EXERCISE DESCRIPTION :: Which lines in the data below contain the word "scatters"? Pull each of them out.

SOURCE INFORMATION ::
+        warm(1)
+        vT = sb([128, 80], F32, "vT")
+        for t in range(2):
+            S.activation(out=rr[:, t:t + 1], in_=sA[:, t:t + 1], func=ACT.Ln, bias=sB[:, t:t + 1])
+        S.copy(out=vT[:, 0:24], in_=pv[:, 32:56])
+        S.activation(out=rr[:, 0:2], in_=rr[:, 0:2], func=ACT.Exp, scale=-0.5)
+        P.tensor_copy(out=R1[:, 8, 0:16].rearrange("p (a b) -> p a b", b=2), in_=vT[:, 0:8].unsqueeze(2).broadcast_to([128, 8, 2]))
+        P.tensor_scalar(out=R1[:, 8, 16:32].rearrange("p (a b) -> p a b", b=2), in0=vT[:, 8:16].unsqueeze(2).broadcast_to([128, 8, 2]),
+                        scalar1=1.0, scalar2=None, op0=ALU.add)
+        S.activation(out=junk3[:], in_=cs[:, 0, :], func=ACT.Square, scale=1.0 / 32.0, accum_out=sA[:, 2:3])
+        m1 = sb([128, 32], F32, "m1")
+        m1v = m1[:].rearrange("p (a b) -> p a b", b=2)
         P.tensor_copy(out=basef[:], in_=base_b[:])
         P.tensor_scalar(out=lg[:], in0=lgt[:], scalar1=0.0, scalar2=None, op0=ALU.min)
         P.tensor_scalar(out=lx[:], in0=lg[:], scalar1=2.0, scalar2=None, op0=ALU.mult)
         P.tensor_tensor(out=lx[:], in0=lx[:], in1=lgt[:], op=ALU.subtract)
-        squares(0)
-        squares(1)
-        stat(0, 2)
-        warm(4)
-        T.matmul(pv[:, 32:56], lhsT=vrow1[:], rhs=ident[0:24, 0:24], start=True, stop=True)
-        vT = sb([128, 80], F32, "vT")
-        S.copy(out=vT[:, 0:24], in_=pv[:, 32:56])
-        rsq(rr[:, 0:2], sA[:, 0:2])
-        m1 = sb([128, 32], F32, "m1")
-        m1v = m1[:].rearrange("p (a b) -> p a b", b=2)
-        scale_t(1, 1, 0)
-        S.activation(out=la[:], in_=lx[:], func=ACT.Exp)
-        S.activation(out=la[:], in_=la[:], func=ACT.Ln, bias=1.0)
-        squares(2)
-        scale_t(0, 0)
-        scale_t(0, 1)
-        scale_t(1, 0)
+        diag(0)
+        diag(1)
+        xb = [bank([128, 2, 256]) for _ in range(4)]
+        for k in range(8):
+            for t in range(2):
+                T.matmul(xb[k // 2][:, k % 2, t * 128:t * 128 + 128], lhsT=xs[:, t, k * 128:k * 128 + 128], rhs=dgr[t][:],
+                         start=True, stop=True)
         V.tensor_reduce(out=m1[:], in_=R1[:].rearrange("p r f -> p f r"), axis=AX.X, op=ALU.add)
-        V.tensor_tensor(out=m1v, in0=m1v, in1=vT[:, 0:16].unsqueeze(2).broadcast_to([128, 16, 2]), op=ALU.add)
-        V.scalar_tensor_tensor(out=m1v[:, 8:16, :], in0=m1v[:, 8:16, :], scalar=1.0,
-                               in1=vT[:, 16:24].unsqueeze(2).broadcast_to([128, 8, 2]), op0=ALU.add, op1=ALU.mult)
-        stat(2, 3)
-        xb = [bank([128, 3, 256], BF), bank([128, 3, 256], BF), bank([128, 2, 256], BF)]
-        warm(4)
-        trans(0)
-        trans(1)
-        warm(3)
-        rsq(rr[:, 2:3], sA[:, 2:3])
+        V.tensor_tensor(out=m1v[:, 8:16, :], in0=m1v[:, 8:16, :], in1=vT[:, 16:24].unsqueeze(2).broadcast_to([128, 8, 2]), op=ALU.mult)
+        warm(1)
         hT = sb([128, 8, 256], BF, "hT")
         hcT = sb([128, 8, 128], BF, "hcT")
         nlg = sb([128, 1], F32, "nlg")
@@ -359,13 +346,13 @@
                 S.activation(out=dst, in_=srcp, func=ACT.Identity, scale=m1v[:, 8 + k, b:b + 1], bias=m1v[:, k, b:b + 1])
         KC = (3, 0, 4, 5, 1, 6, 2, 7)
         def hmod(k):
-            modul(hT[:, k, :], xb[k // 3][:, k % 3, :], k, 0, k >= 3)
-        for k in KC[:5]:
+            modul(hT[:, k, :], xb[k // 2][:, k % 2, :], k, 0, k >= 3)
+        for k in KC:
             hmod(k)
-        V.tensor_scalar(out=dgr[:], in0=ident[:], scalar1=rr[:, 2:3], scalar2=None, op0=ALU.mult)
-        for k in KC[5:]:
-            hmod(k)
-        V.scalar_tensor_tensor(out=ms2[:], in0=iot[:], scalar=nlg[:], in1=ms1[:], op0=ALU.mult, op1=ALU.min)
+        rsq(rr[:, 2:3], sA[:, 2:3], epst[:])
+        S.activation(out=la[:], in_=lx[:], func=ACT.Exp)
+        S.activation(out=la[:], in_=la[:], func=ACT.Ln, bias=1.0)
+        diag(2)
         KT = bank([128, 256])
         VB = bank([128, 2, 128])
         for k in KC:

---

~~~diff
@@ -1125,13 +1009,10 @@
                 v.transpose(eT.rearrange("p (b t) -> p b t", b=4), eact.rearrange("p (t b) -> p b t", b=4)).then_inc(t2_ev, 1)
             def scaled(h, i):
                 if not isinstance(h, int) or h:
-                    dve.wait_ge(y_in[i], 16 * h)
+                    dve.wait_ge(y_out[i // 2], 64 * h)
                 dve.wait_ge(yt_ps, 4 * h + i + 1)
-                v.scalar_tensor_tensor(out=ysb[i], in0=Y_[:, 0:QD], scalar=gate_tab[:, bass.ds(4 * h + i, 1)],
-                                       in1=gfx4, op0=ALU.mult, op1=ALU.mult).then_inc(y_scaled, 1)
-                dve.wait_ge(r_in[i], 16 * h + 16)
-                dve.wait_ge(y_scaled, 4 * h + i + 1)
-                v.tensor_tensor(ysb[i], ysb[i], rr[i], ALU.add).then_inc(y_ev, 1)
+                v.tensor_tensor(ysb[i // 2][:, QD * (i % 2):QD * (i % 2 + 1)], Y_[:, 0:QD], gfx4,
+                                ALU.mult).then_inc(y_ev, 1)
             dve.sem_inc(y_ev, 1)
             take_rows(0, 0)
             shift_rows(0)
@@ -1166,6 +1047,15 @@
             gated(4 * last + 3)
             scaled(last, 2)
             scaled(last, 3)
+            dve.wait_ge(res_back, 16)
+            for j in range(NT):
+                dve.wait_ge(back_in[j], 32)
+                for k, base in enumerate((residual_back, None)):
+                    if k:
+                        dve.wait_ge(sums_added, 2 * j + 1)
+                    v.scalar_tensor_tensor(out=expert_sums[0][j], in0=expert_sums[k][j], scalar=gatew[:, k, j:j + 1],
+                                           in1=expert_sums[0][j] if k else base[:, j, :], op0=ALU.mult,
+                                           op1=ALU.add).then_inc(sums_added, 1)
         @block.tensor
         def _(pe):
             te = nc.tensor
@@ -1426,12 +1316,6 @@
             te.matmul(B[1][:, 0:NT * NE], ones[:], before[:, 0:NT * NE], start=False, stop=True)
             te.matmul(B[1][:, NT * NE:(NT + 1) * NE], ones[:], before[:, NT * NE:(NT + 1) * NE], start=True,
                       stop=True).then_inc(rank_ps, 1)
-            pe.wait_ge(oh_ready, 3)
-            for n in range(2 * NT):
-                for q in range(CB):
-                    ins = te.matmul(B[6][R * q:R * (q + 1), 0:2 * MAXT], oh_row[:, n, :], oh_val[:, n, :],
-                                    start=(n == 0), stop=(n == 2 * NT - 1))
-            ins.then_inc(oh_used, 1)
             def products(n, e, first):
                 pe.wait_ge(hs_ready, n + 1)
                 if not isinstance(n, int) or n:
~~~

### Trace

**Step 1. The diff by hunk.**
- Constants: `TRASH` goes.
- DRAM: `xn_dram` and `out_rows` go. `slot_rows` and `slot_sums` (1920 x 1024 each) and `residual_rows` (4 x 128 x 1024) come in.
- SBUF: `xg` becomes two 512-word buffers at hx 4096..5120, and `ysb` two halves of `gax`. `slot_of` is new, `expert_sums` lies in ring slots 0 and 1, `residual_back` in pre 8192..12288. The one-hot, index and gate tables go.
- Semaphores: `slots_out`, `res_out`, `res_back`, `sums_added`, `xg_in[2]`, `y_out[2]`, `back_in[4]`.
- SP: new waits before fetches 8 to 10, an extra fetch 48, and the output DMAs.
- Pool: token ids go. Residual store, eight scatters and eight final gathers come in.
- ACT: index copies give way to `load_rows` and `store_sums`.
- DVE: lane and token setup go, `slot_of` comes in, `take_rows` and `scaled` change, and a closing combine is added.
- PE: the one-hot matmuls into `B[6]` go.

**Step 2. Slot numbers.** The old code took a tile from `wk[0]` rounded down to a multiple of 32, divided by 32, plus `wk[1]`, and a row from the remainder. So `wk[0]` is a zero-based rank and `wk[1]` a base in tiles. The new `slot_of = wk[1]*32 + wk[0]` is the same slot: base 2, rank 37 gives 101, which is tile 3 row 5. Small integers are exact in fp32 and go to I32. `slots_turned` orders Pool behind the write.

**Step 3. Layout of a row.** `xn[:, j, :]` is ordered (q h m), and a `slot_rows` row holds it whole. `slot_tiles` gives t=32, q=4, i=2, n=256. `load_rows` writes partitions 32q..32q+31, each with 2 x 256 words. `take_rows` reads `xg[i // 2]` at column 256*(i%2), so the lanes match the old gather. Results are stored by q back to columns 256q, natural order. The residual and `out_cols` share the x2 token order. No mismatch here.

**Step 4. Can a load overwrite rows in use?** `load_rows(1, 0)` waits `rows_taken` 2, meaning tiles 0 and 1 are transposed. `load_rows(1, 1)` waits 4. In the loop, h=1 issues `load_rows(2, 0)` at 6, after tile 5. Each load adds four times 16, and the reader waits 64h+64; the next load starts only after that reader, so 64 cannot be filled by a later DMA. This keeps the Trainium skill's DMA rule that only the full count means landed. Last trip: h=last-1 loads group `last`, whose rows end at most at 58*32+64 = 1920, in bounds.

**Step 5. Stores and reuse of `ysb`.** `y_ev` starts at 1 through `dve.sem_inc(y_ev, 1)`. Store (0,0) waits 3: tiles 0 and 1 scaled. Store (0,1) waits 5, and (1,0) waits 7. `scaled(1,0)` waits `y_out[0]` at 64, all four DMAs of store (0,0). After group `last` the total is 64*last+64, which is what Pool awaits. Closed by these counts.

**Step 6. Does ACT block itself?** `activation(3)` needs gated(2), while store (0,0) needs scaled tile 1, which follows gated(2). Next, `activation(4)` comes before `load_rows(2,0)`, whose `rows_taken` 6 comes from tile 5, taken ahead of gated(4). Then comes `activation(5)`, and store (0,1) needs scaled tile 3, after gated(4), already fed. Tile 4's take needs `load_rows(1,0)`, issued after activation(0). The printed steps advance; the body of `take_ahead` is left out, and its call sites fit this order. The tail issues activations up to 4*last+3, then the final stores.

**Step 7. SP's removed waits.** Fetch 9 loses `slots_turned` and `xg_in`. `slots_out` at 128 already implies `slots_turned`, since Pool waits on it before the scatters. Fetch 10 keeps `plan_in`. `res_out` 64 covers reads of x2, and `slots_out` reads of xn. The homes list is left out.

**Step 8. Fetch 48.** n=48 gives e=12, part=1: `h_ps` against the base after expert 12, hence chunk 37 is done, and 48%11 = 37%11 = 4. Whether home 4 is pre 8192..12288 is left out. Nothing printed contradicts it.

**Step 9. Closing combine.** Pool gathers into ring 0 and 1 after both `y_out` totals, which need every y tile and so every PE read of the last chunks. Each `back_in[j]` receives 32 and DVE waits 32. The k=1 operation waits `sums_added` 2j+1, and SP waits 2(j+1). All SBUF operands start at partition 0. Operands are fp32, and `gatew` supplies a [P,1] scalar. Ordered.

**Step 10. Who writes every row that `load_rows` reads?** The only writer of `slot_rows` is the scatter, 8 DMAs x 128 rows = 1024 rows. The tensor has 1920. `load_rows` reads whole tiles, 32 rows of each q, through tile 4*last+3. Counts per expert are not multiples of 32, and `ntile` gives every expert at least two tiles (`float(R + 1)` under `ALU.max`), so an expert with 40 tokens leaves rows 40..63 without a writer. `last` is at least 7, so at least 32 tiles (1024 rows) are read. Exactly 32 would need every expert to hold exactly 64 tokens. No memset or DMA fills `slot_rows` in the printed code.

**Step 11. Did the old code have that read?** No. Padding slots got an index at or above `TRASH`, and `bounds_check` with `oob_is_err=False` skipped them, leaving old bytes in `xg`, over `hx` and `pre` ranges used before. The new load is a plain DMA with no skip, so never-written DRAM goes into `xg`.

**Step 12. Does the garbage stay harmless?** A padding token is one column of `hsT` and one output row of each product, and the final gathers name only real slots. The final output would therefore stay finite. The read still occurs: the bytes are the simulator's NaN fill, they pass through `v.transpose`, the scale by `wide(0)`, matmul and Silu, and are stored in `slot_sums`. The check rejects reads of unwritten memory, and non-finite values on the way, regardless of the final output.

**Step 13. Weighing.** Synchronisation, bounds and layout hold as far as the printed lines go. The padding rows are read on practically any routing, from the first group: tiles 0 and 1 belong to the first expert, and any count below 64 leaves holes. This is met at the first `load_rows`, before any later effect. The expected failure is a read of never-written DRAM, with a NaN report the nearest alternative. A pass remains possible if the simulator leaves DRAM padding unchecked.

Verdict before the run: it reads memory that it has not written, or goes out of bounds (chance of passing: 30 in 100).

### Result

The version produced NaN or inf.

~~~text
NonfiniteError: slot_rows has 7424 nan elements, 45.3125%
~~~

PROBLEM SOLUTION ::
- Pool: token ids go. Residual store, eight scatters and eight final gathers come in.
**Step 7. SP's removed waits.** Fetch 9 loses `slots_turned` and `xg_in`. `slots_out` at 128 already implies `slots_turned`, since Pool waits on it before the scatters. Fetch 10 keeps `plan_in`. `res_out` 64 covers reads of x2, and `slots_out` reads of xn. The homes list is left out.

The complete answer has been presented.